Try it.
Determine how many of the lines below include "written", then respond with that number and no other text.

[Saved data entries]
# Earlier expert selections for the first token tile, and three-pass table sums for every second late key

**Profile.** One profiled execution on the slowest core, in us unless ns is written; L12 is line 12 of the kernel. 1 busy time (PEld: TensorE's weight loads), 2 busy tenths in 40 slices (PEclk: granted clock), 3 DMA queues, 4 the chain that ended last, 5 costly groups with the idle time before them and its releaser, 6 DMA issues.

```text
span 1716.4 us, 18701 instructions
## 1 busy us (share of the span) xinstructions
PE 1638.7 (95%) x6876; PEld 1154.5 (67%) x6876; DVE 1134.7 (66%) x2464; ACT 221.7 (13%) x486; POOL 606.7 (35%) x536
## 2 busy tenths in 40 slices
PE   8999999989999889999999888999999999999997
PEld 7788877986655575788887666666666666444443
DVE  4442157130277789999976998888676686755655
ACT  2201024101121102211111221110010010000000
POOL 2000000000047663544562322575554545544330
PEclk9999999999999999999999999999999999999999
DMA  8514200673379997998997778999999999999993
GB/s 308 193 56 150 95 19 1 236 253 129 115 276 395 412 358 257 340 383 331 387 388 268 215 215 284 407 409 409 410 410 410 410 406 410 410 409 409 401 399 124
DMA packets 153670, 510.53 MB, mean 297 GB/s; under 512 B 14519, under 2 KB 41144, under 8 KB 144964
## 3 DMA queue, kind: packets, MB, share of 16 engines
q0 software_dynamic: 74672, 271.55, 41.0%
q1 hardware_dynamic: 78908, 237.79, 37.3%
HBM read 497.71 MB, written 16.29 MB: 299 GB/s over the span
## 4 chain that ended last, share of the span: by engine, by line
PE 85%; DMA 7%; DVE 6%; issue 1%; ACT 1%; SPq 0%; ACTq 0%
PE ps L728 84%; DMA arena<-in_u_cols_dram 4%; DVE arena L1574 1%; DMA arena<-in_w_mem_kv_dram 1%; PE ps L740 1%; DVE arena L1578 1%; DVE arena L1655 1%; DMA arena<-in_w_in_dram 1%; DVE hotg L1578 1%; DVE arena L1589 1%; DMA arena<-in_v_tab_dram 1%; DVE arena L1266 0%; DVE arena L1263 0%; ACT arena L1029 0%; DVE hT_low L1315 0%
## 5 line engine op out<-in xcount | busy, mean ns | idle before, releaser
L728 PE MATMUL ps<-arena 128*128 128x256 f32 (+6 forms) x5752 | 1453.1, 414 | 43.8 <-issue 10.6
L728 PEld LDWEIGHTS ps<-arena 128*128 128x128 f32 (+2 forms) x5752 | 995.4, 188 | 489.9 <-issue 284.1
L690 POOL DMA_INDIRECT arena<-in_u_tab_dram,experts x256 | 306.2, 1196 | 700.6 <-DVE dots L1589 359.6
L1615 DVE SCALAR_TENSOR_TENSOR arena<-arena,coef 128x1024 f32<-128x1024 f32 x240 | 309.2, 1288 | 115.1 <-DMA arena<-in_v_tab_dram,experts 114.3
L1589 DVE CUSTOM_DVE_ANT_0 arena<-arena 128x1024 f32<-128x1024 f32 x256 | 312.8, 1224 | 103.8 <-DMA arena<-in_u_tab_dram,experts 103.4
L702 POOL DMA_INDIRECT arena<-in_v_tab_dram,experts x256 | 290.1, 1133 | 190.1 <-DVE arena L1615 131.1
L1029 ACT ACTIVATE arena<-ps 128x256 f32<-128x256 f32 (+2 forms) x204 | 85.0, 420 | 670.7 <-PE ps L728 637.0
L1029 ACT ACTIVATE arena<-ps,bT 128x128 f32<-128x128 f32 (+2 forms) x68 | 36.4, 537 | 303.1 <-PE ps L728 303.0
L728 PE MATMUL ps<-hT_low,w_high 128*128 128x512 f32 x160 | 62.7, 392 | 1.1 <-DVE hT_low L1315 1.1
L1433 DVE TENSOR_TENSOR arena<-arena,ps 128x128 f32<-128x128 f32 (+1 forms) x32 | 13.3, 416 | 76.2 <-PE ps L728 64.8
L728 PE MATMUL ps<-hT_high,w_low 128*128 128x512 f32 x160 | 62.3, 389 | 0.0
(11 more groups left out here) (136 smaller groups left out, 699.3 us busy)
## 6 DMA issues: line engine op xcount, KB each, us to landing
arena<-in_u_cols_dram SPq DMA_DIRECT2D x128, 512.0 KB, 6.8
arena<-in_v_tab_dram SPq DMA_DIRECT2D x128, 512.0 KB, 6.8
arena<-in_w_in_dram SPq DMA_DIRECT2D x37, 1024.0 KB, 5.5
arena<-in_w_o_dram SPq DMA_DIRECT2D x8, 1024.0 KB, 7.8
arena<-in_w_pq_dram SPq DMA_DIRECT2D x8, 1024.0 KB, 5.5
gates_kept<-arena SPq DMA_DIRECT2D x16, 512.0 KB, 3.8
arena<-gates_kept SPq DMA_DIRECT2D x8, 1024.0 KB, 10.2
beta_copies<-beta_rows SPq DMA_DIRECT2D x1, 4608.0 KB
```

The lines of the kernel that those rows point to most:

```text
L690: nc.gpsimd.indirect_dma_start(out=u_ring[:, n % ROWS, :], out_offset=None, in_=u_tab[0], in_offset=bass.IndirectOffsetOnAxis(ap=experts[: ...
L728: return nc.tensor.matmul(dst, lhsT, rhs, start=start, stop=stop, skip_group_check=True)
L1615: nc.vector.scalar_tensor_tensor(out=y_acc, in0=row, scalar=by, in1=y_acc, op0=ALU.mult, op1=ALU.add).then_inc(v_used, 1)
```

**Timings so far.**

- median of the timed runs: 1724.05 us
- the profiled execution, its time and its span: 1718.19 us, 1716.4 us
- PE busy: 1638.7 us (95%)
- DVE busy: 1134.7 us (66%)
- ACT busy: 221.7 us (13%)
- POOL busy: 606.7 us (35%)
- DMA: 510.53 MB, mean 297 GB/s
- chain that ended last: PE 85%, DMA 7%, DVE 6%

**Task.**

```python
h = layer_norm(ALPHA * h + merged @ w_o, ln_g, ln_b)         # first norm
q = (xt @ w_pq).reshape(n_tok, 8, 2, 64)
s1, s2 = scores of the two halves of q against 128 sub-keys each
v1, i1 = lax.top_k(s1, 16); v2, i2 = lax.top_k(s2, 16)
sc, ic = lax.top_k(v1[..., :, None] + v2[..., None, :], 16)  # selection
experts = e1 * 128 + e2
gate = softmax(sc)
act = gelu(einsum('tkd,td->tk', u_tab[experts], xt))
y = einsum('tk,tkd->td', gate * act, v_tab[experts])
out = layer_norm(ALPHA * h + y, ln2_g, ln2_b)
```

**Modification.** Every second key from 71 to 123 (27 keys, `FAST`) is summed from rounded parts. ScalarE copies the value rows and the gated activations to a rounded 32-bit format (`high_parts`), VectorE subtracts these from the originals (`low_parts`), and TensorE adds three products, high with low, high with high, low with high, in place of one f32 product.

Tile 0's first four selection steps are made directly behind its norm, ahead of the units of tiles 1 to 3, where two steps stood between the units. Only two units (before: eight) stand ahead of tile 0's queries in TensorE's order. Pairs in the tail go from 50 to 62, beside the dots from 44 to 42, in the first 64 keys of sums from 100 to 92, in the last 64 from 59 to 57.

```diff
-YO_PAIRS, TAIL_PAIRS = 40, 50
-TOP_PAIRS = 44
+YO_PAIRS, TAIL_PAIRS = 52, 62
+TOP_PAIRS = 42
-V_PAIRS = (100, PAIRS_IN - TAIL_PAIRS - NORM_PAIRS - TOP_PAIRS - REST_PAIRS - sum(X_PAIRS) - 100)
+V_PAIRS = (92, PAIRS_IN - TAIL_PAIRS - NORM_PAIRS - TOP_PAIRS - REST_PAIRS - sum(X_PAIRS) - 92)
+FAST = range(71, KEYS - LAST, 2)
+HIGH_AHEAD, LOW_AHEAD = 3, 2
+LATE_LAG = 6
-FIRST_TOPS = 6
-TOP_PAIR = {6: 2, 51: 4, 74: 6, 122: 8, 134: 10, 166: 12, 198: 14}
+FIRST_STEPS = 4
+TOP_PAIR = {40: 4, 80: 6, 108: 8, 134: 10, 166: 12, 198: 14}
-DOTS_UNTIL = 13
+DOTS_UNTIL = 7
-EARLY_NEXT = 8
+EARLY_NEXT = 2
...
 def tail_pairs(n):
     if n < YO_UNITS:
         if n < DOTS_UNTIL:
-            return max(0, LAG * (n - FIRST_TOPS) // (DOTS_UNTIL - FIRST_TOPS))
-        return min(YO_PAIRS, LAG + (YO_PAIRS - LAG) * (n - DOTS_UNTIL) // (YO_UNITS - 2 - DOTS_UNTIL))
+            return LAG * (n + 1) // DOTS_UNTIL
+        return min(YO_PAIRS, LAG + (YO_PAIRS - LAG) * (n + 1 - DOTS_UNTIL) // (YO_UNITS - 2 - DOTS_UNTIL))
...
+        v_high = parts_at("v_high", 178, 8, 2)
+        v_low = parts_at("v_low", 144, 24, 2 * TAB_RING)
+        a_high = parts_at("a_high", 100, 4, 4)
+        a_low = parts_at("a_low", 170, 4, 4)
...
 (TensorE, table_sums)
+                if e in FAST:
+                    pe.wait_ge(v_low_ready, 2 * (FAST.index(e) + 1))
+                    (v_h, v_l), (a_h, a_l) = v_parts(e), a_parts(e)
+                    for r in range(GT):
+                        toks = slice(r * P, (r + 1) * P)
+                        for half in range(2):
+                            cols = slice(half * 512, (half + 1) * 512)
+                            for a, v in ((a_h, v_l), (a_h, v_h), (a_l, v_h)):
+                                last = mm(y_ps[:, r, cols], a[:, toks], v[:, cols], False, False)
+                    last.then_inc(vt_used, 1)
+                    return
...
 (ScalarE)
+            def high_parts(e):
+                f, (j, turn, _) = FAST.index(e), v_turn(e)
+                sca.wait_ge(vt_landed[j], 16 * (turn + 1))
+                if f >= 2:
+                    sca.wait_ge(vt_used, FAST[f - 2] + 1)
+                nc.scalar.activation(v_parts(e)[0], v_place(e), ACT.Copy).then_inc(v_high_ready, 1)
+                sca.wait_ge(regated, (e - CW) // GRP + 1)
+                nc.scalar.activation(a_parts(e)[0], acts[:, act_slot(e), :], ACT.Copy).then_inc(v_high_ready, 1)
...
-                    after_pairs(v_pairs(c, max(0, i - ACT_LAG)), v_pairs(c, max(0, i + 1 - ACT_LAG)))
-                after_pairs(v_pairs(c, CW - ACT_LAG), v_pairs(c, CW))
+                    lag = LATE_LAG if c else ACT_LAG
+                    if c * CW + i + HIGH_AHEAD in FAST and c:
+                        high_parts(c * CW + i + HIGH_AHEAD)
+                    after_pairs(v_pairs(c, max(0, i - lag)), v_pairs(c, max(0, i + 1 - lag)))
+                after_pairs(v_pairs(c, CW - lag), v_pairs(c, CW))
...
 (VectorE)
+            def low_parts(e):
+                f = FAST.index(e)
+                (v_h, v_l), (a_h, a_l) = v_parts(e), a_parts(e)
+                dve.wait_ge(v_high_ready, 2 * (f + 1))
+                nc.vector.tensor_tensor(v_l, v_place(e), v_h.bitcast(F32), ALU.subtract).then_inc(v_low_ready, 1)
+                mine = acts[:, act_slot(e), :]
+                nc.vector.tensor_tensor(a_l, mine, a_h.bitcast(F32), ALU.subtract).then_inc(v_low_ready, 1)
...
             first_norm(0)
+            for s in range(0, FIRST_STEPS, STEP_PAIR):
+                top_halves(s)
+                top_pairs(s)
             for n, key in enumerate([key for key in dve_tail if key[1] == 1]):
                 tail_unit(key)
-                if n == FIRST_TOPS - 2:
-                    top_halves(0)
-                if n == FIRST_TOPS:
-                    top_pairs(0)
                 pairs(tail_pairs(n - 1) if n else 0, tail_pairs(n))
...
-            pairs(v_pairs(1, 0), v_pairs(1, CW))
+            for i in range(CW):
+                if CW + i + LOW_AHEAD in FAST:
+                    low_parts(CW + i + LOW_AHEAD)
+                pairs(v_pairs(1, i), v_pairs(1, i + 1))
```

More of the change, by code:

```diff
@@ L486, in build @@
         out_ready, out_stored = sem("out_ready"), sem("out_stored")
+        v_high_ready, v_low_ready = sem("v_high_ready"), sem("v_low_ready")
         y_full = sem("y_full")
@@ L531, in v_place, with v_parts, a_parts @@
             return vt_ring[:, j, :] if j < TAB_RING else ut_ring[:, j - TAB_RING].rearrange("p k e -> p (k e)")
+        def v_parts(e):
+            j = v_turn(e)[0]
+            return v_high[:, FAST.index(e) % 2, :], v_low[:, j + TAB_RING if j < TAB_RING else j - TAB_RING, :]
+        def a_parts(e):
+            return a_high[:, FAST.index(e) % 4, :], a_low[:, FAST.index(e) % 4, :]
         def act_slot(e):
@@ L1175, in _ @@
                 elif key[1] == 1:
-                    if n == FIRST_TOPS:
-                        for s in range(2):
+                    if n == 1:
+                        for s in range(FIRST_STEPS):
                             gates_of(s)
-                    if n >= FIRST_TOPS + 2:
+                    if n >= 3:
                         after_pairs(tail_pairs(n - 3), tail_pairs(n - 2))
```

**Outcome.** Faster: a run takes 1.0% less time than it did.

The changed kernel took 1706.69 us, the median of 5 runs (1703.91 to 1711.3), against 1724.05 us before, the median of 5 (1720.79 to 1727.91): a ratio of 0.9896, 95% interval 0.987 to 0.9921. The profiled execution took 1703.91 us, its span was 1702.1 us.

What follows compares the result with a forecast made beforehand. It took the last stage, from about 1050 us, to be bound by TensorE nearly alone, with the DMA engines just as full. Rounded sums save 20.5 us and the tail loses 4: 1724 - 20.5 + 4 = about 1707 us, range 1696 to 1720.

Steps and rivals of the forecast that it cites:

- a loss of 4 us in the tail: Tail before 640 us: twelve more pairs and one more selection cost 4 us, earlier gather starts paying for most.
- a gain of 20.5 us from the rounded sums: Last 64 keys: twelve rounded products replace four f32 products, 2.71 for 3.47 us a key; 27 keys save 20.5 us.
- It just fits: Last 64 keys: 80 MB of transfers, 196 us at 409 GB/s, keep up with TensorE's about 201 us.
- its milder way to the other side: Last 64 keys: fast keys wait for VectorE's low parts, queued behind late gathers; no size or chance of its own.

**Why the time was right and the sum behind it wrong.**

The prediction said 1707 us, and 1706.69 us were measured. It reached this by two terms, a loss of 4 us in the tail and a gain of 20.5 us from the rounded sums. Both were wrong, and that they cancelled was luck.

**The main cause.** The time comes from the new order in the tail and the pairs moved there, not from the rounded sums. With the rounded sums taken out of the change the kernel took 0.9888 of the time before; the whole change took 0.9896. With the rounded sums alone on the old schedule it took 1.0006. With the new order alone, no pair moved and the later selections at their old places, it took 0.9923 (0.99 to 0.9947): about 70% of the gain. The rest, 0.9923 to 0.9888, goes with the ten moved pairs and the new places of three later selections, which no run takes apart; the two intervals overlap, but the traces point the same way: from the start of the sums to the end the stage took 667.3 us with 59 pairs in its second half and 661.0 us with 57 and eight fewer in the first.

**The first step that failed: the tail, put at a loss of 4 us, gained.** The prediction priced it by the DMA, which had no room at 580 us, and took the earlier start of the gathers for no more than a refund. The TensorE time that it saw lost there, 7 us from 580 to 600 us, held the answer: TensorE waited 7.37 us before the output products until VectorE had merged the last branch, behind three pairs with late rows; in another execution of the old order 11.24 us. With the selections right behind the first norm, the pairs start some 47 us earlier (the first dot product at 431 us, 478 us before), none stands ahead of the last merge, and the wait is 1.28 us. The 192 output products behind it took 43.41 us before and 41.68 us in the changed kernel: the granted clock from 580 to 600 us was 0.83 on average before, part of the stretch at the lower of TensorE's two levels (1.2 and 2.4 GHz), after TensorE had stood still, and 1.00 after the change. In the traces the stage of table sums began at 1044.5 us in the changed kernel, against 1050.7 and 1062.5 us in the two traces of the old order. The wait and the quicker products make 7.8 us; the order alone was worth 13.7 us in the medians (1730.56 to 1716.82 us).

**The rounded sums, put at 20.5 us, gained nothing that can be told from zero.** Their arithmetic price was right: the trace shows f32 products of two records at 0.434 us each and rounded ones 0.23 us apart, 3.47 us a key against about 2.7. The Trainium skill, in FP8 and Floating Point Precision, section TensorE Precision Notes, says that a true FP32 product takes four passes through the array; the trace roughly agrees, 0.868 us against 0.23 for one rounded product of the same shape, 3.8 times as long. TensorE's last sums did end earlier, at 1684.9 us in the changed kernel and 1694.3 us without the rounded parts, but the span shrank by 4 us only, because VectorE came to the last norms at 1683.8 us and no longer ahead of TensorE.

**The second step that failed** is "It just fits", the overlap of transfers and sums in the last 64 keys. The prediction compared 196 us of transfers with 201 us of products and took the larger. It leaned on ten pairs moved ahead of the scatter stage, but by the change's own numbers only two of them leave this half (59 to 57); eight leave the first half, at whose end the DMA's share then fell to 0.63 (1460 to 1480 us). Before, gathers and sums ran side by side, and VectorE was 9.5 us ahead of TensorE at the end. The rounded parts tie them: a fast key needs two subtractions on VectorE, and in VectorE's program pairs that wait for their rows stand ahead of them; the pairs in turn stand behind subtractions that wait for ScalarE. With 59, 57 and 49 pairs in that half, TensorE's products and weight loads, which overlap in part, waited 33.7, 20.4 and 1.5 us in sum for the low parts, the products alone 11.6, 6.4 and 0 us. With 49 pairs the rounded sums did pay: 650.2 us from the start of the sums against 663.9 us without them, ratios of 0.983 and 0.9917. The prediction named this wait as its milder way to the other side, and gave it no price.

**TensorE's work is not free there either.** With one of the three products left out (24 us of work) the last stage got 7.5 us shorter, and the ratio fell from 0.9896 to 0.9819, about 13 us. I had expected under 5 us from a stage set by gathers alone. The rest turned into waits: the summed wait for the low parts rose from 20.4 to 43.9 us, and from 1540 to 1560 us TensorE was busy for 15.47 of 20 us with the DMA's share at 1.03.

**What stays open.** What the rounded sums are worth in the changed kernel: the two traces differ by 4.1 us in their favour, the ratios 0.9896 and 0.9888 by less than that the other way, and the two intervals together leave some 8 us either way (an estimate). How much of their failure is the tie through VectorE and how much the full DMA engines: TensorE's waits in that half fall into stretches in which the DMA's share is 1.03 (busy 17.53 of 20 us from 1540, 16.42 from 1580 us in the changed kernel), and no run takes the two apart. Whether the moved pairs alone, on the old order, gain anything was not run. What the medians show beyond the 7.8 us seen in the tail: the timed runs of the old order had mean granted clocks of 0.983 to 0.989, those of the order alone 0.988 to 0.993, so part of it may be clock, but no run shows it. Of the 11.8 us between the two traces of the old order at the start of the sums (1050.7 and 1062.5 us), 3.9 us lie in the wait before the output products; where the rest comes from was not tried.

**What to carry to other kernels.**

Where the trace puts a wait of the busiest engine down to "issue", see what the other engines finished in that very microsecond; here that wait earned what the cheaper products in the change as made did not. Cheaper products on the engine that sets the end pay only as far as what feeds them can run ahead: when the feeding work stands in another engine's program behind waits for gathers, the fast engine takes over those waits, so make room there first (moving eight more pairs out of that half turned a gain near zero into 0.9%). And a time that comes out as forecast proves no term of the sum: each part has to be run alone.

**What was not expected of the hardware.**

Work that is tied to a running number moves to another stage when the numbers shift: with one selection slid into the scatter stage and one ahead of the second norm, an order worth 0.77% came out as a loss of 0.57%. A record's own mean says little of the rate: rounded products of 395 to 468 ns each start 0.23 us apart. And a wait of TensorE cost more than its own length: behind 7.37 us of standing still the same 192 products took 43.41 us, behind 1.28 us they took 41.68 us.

Solved problem.
2